===== THE DATA =====

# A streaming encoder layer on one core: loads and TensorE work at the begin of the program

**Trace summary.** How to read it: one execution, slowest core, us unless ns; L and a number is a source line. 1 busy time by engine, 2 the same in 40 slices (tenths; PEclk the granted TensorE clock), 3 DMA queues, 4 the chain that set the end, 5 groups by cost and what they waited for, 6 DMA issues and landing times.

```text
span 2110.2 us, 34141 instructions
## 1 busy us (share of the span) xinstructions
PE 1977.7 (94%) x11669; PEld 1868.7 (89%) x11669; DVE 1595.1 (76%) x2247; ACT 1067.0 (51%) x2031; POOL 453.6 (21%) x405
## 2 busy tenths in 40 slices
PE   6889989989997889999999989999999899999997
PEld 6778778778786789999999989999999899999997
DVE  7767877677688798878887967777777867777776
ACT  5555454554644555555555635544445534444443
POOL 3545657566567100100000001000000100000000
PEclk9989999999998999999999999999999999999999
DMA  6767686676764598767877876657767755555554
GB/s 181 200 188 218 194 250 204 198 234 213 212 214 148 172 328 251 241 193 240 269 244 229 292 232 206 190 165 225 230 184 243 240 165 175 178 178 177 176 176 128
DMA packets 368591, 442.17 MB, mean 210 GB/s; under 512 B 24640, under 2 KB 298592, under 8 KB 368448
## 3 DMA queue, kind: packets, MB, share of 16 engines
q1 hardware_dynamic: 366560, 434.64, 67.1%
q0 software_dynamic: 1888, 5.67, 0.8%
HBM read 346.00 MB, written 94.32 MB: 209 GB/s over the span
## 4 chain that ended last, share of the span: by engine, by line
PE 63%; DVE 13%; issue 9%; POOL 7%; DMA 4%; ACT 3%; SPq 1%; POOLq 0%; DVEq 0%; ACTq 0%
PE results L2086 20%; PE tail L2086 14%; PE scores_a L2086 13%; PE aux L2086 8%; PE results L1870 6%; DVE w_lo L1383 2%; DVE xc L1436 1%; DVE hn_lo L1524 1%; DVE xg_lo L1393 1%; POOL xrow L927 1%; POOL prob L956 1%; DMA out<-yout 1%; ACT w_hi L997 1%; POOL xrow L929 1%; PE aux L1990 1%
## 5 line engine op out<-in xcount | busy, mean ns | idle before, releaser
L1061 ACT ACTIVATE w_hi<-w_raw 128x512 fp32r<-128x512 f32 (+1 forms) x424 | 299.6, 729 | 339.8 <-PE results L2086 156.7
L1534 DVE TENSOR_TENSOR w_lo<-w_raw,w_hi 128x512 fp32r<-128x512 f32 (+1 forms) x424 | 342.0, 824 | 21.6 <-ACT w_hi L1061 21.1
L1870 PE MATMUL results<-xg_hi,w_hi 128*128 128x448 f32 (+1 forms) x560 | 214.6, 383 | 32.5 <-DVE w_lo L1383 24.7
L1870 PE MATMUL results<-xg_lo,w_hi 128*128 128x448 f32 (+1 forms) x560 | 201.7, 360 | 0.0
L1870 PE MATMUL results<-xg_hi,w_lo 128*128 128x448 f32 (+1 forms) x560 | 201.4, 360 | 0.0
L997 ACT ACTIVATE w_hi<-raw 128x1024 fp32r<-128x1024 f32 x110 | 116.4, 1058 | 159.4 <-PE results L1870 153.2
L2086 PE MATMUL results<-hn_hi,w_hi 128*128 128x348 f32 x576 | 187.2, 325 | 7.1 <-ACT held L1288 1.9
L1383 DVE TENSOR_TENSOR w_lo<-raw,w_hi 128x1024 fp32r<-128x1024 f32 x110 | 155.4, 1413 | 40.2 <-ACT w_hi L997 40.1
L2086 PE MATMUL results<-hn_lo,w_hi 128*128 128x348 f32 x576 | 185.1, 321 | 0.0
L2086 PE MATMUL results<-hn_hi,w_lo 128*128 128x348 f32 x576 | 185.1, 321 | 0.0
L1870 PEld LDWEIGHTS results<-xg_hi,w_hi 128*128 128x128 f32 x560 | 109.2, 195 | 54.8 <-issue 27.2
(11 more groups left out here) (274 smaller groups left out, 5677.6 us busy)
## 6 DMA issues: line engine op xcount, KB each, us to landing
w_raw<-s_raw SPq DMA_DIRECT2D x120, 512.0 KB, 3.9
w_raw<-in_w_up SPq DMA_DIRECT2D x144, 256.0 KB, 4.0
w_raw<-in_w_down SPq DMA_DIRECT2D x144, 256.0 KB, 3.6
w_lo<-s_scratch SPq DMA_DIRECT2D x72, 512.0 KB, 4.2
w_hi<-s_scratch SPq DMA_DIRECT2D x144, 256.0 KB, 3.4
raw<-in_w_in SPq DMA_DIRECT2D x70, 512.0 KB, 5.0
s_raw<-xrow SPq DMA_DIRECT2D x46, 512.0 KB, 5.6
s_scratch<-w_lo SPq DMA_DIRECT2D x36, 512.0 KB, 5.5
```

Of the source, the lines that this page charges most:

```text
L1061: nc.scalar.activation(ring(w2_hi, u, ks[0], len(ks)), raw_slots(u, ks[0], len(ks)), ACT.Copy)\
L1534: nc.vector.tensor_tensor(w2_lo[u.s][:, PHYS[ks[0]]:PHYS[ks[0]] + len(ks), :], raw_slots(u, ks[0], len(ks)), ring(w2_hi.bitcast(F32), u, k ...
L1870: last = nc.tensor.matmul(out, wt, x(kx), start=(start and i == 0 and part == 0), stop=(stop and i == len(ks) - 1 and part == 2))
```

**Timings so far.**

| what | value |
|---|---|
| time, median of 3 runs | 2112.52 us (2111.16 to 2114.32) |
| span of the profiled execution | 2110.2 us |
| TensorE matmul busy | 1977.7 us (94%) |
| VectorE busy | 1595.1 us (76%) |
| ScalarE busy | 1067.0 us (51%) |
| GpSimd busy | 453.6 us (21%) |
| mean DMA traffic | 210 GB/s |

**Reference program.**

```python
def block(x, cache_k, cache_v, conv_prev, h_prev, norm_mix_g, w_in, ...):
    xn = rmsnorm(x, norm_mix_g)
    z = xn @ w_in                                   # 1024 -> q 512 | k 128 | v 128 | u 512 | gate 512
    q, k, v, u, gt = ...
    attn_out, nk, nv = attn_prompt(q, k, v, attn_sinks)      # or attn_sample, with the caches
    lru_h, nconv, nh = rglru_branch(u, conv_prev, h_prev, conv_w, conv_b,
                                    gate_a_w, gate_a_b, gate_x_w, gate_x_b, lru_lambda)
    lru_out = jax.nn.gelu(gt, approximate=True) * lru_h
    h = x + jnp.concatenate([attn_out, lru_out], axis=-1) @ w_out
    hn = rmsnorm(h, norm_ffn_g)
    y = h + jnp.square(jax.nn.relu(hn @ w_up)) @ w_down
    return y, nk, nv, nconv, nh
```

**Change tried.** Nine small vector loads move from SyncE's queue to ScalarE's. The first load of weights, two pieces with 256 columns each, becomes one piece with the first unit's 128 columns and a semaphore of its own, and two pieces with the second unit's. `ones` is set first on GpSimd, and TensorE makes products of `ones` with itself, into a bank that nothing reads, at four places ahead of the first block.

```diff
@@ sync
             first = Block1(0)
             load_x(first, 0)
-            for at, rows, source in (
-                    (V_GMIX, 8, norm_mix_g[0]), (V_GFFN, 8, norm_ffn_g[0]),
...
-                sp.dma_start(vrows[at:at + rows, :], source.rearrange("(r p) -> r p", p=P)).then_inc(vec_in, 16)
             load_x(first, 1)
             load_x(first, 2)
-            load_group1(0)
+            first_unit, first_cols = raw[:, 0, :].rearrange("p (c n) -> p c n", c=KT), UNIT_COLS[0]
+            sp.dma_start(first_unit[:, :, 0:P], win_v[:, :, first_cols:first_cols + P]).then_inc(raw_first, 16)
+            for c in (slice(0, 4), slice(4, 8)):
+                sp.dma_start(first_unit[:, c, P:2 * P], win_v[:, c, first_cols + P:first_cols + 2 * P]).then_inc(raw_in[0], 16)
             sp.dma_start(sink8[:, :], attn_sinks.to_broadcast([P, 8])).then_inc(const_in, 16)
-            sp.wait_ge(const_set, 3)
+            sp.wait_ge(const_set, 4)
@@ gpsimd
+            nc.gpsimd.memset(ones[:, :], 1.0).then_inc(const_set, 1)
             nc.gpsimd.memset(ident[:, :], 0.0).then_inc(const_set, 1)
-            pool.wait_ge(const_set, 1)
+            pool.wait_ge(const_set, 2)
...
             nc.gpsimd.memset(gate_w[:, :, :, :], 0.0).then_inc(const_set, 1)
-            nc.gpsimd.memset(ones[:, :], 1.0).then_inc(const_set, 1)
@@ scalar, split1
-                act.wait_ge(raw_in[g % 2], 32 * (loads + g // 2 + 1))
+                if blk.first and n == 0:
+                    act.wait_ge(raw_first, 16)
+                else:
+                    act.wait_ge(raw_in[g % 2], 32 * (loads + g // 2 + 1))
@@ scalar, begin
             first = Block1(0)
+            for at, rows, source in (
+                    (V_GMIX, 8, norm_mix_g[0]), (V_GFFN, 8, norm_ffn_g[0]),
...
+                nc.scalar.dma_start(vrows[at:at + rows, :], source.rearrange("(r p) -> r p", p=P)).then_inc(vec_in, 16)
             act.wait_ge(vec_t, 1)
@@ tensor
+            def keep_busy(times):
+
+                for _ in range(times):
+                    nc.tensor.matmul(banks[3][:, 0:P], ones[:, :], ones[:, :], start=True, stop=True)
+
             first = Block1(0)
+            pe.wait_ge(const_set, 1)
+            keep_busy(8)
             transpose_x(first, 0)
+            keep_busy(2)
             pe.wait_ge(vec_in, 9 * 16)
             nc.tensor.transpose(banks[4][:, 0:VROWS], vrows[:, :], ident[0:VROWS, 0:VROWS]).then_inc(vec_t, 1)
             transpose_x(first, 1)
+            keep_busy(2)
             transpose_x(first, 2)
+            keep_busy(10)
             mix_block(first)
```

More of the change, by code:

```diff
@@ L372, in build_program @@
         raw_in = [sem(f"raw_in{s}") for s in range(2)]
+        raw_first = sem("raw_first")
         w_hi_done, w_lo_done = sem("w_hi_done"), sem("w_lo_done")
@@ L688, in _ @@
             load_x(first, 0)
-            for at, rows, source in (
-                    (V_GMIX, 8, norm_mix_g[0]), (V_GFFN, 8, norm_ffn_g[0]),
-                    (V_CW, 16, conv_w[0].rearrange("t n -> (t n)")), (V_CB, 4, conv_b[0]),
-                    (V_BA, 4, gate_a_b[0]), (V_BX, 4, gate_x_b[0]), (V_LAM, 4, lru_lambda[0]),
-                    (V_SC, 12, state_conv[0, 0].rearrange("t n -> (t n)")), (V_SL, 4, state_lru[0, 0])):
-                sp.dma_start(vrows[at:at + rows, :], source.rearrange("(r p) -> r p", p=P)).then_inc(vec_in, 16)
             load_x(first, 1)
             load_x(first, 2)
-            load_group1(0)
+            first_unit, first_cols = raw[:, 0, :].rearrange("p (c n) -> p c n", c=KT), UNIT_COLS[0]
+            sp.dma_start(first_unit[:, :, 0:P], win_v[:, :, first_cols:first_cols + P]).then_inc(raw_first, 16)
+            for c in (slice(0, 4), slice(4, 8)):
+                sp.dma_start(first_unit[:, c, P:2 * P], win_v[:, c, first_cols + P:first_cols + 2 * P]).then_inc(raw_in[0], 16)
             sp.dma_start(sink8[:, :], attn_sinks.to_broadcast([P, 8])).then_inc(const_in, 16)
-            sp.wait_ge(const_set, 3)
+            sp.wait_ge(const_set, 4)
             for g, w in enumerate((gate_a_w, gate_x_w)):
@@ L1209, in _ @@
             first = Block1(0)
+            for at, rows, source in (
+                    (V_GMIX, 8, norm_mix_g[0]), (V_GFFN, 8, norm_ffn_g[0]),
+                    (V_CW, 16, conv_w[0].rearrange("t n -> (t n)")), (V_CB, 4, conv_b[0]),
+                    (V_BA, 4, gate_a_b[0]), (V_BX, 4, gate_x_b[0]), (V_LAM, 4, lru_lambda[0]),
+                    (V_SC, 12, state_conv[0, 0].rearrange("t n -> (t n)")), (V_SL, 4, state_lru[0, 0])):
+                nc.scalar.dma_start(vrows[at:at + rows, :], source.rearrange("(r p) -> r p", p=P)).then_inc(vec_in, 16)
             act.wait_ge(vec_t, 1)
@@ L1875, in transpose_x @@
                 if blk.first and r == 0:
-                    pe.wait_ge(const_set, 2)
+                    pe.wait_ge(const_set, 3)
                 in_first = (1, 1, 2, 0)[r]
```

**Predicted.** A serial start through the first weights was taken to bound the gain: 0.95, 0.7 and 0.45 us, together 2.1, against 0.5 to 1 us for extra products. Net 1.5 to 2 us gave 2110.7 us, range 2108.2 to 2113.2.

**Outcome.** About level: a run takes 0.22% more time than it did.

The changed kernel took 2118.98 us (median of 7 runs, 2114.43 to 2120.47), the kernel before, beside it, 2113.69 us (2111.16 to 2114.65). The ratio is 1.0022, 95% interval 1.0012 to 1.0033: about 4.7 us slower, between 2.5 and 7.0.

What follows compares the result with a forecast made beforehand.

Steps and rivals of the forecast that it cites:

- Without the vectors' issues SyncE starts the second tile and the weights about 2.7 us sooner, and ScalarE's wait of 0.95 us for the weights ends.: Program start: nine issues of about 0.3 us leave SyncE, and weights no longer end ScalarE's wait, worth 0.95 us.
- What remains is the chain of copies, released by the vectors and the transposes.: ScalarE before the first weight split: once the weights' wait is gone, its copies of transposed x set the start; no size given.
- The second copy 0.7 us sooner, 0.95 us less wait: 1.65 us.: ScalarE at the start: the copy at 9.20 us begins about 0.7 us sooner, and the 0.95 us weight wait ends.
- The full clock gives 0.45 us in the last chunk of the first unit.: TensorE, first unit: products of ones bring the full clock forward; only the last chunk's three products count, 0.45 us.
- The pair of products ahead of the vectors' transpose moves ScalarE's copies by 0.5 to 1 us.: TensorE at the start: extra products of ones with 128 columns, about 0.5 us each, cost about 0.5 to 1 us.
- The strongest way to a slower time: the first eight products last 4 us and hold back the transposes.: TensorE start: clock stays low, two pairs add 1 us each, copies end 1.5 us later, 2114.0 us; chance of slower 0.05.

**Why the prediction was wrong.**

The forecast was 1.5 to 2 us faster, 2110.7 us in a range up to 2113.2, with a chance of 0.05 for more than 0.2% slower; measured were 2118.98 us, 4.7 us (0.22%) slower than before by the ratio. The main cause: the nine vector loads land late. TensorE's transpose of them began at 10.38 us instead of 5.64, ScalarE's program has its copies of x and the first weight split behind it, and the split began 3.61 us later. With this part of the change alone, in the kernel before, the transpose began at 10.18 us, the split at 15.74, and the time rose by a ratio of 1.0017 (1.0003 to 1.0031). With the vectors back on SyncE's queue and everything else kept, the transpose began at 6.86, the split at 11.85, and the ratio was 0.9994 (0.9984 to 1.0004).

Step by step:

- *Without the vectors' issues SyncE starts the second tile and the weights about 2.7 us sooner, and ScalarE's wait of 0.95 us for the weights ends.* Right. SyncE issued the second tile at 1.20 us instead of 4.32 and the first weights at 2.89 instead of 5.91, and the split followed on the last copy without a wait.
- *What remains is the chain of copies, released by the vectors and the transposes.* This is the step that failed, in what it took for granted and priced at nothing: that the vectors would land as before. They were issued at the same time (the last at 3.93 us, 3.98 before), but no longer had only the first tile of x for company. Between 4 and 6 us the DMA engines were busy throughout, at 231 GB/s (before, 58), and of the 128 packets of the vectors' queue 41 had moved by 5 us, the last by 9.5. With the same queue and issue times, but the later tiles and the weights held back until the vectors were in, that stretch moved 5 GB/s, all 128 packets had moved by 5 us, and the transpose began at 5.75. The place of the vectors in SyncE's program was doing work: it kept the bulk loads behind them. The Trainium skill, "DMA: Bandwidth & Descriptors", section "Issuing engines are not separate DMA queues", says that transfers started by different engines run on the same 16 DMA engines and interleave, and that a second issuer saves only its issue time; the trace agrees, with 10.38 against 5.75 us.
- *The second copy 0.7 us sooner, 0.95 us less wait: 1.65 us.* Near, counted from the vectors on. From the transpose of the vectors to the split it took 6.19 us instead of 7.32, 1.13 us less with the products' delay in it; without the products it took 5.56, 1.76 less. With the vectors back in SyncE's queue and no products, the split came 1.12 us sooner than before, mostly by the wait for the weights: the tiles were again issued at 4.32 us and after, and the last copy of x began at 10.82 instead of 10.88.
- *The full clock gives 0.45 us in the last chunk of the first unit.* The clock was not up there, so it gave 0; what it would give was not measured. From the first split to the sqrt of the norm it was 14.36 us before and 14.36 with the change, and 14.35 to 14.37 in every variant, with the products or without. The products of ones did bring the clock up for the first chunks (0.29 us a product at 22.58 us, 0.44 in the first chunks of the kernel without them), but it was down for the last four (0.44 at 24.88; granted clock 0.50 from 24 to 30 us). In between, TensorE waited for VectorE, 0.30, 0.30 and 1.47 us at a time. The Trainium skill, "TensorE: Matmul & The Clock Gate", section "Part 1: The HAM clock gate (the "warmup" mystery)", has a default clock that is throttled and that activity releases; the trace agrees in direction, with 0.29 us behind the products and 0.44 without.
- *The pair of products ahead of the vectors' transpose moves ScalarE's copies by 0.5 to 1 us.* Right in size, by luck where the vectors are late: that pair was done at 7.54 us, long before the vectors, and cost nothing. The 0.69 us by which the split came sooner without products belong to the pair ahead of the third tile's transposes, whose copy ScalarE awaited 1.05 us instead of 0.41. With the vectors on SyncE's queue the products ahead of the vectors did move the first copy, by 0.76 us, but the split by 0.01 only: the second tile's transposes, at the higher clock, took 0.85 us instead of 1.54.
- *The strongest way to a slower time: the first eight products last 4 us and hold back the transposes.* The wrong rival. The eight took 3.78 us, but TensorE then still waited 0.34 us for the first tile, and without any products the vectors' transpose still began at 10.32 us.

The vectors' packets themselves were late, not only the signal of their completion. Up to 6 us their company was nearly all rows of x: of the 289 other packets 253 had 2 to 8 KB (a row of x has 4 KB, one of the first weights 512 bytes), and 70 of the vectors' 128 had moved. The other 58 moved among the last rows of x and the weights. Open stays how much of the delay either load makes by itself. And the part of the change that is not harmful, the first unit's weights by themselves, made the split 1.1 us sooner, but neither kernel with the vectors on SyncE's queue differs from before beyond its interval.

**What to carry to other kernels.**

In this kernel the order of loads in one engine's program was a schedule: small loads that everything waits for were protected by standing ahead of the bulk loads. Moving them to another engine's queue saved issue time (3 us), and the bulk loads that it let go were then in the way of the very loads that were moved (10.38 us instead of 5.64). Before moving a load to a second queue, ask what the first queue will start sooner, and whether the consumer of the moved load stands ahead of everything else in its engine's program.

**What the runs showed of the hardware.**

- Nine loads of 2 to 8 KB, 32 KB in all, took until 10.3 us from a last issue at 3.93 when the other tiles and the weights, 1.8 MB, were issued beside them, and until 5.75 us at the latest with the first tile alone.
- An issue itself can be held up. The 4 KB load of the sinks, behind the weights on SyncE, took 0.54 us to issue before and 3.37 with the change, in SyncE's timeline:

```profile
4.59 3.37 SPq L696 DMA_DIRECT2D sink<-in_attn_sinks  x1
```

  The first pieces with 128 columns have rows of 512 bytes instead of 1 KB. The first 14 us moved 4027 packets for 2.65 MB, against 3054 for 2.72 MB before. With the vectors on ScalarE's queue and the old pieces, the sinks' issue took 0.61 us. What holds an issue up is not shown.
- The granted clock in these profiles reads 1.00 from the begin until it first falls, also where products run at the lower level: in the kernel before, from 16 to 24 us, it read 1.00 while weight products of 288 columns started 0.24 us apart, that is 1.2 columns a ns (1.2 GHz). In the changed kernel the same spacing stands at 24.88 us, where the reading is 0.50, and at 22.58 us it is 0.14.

=====

## WORK ORDER
Your answer should consist of each line of the data above in which the word "groups" occurs.

## RESPONSE
**Trace summary.** How to read it: one execution, slowest core, us unless ns; L and a number is a source line. 1 busy time by engine, 2 the same in 40 slices (tenths; PEclk the granted TensorE clock), 3 DMA queues, 4 the chain that set the end, 5 groups by cost and what they waited for, 6 DMA issues and landing times.
(11 more groups left out here) (274 smaller groups left out, 5677.6 us busy)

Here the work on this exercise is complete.